• What is needed: Each record below is to be restated word for word.

• Dataset records:
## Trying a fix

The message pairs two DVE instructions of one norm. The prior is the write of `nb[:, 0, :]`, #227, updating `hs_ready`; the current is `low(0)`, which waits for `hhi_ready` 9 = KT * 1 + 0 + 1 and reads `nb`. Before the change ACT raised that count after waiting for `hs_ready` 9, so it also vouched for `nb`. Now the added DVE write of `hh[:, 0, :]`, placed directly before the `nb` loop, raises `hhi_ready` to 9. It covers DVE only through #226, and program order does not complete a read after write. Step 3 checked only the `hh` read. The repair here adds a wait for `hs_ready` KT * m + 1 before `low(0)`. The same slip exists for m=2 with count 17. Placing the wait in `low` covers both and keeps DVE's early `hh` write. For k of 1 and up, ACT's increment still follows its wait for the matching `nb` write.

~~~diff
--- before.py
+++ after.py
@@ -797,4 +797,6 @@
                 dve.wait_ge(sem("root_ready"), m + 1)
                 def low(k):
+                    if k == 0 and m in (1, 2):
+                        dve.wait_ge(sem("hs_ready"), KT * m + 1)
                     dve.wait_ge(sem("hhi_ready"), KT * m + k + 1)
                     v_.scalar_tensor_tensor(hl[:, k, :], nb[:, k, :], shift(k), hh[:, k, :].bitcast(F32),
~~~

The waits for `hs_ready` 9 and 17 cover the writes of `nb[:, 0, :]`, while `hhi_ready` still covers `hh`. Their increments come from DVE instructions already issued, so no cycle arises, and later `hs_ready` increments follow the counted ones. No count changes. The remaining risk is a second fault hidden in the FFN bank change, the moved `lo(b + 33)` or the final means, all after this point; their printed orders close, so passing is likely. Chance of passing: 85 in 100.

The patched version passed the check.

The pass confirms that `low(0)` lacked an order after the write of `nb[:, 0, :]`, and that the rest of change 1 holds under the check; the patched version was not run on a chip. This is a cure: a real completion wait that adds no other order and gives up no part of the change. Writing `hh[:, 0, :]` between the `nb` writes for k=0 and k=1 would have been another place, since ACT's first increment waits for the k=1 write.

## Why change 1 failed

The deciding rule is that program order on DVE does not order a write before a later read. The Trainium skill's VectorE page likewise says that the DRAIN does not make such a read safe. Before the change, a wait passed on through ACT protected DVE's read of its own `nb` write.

• Answer for this exercise:
## Trying a fix

The message pairs two DVE instructions of one norm. The prior is the write of `nb[:, 0, :]`, #227, updating `hs_ready`; the current is `low(0)`, which waits for `hhi_ready` 9 = KT * 1 + 0 + 1 and reads `nb`. Before the change ACT raised that count after waiting for `hs_ready` 9, so it also vouched for `nb`. Now the added DVE write of `hh[:, 0, :]`, placed directly before the `nb` loop, raises `hhi_ready` to 9. It covers DVE only through #226, and program order does not complete a read after write. Step 3 checked only the `hh` read. The repair here adds a wait for `hs_ready` KT * m + 1 before `low(0)`. The same slip exists for m=2 with count 17. Placing the wait in `low` covers both and keeps DVE's early `hh` write. For k of 1 and up, ACT's increment still follows its wait for the matching `nb` write.

~~~diff
--- before.py
+++ after.py
@@ -797,4 +797,6 @@
                 dve.wait_ge(sem("root_ready"), m + 1)
                 def low(k):
+                    if k == 0 and m in (1, 2):
+                        dve.wait_ge(sem("hs_ready"), KT * m + 1)
                     dve.wait_ge(sem("hhi_ready"), KT * m + k + 1)
                     v_.scalar_tensor_tensor(hl[:, k, :], nb[:, k, :], shift(k), hh[:, k, :].bitcast(F32),
~~~

The waits for `hs_ready` 9 and 17 cover the writes of `nb[:, 0, :]`, while `hhi_ready` still covers `hh`. Their increments come from DVE instructions already issued, so no cycle arises, and later `hs_ready` increments follow the counted ones. No count changes. The remaining risk is a second fault hidden in the FFN bank change, the moved `lo(b + 33)` or the final means, all after this point; their printed orders close, so passing is likely. Chance of passing: 85 in 100.

The patched version passed the check.

The pass confirms that `low(0)` lacked an order after the write of `nb[:, 0, :]`, and that the rest of change 1 holds under the check; the patched version was not run on a chip. This is a cure: a real completion wait that adds no other order and gives up no part of the change. Writing `hh[:, 0, :]` between the `nb` writes for k=0 and k=1 would have been another place, since ACT's first increment waits for the k=1 write.

## Why change 1 failed

The deciding rule is that program order on DVE does not order a write before a later read. The Trainium skill's VectorE page likewise says that the DRAIN does not make such a read safe. Before the change, a wait passed on through ACT protected DVE's read of its own `nb` write.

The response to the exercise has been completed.